Excerpts from a dataset:
[Start of section]
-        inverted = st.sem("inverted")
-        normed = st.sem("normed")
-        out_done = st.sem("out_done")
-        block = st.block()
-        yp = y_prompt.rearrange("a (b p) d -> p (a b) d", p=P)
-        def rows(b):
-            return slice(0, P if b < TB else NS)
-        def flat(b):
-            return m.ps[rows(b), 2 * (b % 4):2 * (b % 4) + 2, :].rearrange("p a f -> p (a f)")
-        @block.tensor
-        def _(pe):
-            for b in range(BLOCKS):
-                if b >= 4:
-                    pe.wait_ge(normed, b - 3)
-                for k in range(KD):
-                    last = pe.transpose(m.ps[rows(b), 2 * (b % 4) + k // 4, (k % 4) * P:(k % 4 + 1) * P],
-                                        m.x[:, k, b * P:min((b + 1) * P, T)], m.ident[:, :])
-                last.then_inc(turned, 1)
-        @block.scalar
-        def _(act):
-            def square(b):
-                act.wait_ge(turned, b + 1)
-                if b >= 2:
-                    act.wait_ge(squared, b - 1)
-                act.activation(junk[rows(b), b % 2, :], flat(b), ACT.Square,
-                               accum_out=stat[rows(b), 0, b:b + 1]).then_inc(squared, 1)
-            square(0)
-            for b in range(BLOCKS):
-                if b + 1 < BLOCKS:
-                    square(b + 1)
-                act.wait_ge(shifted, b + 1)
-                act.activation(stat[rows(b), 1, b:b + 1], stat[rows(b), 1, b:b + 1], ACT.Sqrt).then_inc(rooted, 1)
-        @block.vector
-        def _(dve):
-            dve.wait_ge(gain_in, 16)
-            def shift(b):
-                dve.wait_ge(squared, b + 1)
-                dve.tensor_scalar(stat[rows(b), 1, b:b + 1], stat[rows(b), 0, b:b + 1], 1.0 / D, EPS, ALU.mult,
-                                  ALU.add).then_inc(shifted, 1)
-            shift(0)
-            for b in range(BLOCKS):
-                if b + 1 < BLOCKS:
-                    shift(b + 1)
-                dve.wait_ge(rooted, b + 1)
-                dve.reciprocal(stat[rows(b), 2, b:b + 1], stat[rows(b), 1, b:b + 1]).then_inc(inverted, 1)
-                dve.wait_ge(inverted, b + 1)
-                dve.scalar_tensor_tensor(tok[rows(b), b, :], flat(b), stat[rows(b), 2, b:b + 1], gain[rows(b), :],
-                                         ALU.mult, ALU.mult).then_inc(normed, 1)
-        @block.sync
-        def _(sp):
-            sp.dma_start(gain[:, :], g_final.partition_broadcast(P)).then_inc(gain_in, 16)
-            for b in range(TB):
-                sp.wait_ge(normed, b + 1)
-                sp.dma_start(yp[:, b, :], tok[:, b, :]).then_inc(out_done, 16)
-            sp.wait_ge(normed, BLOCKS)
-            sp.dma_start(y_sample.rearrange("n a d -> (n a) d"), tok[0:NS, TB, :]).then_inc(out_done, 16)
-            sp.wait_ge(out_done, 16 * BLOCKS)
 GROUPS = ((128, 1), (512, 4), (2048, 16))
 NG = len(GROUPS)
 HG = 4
[End of section]
[Start of section]
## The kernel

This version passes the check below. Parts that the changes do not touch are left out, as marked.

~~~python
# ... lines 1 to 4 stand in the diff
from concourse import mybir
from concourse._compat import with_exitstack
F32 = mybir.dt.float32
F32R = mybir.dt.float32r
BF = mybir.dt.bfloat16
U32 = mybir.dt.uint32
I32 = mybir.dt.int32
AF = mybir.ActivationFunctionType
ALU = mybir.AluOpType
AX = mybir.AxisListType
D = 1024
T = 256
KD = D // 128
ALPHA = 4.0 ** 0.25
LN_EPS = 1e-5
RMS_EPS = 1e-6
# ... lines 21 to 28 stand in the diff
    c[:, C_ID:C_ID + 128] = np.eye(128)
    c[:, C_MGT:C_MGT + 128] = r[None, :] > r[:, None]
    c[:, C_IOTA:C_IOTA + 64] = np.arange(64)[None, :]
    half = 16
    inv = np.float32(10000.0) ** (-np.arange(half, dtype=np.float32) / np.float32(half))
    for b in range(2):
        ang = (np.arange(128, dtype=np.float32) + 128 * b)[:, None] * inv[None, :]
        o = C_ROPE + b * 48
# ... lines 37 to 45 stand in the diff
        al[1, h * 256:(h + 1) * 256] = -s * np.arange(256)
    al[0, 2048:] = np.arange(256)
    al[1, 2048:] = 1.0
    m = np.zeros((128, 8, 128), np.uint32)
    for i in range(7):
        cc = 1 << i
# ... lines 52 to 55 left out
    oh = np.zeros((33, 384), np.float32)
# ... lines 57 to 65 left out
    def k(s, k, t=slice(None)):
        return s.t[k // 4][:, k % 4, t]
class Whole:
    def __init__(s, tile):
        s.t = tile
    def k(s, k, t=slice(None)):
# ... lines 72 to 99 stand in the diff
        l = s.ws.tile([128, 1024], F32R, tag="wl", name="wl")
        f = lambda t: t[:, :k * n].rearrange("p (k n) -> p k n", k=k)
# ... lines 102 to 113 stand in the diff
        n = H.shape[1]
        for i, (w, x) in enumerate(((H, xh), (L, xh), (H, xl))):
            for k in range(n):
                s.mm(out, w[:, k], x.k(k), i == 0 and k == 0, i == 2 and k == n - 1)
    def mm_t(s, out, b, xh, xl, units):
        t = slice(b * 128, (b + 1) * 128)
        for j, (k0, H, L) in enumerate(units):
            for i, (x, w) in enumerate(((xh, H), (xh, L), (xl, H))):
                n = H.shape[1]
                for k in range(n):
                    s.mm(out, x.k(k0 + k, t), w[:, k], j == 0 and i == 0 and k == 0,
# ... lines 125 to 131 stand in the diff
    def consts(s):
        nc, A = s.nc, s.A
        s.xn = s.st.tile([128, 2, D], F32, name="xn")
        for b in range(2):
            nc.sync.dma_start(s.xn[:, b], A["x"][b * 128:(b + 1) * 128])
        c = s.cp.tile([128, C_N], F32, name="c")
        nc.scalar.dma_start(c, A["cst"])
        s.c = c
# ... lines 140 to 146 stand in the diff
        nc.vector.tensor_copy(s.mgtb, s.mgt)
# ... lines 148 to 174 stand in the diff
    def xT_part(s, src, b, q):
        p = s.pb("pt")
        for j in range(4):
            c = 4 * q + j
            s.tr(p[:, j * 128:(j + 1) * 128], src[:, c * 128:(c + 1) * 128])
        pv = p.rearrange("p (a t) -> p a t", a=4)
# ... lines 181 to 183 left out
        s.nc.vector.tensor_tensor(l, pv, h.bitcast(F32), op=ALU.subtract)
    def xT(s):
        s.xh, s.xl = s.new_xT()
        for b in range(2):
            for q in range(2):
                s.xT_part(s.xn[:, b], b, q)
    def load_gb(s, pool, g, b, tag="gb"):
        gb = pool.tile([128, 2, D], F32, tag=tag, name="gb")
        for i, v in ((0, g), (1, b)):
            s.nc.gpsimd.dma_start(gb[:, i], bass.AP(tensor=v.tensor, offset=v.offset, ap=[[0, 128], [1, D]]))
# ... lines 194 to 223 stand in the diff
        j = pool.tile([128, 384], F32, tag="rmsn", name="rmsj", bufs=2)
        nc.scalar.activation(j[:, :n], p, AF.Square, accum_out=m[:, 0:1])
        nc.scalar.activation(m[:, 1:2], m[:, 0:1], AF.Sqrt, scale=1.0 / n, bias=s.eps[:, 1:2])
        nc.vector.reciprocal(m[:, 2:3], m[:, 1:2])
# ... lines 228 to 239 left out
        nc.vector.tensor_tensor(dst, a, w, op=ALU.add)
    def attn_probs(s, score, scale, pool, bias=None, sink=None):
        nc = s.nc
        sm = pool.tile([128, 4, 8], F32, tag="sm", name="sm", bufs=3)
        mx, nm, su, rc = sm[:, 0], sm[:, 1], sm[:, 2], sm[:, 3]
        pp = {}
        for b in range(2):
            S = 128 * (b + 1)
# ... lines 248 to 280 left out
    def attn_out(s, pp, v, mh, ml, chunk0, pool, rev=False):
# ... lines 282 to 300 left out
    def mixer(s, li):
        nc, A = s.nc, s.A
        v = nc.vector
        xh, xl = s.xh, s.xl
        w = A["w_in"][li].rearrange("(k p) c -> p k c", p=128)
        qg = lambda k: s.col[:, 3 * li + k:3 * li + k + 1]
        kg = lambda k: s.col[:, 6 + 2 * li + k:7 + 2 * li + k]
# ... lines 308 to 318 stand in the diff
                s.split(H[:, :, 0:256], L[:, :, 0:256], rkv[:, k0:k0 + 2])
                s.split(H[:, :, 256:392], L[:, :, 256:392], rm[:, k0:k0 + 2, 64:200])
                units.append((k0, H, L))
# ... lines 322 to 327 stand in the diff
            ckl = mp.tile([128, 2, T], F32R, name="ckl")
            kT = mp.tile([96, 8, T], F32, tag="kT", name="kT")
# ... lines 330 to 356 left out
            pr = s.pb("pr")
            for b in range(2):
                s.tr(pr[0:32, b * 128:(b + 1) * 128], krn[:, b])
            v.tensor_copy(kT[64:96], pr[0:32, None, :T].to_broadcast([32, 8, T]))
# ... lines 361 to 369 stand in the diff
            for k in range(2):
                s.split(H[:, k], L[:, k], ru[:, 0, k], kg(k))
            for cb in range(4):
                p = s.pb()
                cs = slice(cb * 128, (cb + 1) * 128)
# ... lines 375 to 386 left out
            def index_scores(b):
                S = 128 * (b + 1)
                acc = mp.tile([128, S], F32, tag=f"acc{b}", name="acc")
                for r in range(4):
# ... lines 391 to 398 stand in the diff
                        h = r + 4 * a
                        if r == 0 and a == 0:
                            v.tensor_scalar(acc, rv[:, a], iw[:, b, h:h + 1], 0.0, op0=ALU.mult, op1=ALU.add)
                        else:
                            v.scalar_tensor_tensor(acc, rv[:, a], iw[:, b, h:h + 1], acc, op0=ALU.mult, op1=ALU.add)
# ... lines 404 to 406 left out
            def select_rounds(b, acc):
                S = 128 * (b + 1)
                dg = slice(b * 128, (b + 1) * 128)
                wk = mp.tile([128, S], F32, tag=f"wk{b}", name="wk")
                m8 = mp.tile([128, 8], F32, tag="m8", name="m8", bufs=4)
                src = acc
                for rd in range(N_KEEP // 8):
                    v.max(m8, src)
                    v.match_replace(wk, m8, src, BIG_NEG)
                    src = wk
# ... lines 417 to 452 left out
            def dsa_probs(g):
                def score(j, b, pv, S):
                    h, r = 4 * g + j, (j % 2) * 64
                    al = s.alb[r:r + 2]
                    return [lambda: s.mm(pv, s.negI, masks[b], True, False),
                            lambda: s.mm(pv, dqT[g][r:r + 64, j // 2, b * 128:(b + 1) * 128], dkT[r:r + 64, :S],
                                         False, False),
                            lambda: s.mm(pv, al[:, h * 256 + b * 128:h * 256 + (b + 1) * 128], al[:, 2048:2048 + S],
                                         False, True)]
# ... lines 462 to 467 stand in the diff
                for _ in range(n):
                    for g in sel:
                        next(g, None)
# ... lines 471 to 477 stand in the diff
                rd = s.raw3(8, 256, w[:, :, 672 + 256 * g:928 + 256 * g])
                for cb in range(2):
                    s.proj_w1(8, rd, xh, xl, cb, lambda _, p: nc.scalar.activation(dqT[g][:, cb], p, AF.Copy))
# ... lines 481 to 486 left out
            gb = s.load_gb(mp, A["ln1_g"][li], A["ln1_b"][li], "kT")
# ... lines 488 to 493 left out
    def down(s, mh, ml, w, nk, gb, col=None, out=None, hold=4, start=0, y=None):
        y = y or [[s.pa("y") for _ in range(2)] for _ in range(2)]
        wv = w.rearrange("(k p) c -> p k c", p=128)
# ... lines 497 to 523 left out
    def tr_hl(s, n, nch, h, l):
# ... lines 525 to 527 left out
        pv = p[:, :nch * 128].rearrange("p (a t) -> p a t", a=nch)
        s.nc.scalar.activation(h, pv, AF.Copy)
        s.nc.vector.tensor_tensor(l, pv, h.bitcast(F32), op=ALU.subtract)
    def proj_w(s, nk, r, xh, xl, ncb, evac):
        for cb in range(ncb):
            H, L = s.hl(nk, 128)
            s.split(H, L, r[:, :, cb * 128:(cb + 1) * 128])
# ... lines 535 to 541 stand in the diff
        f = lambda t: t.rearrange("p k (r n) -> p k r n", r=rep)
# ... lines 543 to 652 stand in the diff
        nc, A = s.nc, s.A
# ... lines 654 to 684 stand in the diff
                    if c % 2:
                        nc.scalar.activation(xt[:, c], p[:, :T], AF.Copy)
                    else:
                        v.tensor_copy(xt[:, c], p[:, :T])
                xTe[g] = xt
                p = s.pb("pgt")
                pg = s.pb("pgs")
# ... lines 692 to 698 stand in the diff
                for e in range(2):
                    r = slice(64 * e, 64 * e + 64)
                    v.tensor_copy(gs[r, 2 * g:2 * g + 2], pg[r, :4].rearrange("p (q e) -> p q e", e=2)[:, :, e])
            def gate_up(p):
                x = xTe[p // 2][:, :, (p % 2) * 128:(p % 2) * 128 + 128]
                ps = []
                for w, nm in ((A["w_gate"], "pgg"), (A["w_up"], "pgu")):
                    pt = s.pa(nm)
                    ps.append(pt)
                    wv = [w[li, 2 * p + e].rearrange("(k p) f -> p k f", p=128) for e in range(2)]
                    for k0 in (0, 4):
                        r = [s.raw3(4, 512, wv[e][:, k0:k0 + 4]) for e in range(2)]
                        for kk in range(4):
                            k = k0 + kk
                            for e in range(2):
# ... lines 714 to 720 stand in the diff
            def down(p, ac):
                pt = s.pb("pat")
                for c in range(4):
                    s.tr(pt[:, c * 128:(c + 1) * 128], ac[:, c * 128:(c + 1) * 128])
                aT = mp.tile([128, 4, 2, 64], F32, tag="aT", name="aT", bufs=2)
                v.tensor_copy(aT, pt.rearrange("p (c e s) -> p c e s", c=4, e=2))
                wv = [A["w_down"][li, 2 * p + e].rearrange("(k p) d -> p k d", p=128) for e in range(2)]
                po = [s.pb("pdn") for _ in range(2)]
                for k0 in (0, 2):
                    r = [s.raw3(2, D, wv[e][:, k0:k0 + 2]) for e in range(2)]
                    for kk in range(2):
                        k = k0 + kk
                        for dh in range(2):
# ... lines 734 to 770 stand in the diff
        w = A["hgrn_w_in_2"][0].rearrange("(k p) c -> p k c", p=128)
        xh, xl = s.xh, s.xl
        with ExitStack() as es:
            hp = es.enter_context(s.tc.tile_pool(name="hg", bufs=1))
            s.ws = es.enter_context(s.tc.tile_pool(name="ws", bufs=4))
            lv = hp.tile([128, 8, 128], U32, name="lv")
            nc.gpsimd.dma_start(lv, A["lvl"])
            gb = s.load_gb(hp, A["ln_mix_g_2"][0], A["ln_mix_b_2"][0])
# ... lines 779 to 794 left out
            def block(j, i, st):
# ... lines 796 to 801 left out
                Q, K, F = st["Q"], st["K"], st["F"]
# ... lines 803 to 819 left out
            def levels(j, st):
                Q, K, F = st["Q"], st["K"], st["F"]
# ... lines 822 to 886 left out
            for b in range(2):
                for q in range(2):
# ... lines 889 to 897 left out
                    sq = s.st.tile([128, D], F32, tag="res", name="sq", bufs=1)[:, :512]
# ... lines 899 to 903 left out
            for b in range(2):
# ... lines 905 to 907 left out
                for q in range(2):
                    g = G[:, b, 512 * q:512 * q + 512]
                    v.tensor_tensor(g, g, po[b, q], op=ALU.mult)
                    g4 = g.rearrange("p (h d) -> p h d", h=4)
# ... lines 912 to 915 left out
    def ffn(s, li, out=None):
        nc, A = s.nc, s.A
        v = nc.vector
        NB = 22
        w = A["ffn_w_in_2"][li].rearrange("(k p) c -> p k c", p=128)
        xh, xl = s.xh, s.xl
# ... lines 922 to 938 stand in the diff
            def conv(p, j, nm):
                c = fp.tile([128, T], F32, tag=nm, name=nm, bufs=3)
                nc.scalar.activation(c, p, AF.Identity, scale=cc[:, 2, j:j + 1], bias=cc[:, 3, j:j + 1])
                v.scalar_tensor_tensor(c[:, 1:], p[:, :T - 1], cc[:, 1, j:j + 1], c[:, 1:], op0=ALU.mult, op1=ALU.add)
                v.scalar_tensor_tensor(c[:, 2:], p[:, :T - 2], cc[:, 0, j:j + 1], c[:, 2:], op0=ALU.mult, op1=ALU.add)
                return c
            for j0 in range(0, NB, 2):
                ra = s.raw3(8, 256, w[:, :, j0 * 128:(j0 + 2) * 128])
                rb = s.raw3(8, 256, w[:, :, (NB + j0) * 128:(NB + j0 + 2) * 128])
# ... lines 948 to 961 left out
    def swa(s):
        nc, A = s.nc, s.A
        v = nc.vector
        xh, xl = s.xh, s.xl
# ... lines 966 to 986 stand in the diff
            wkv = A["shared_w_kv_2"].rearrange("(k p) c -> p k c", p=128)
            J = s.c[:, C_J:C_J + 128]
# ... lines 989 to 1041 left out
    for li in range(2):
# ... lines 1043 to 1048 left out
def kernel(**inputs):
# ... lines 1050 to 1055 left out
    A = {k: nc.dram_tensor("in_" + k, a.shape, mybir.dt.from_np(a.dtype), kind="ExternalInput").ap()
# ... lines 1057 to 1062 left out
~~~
[End of section]
TASK TO COMPLETE: Please report only the number of lines above that include "dtype".

TASK RESULT: 3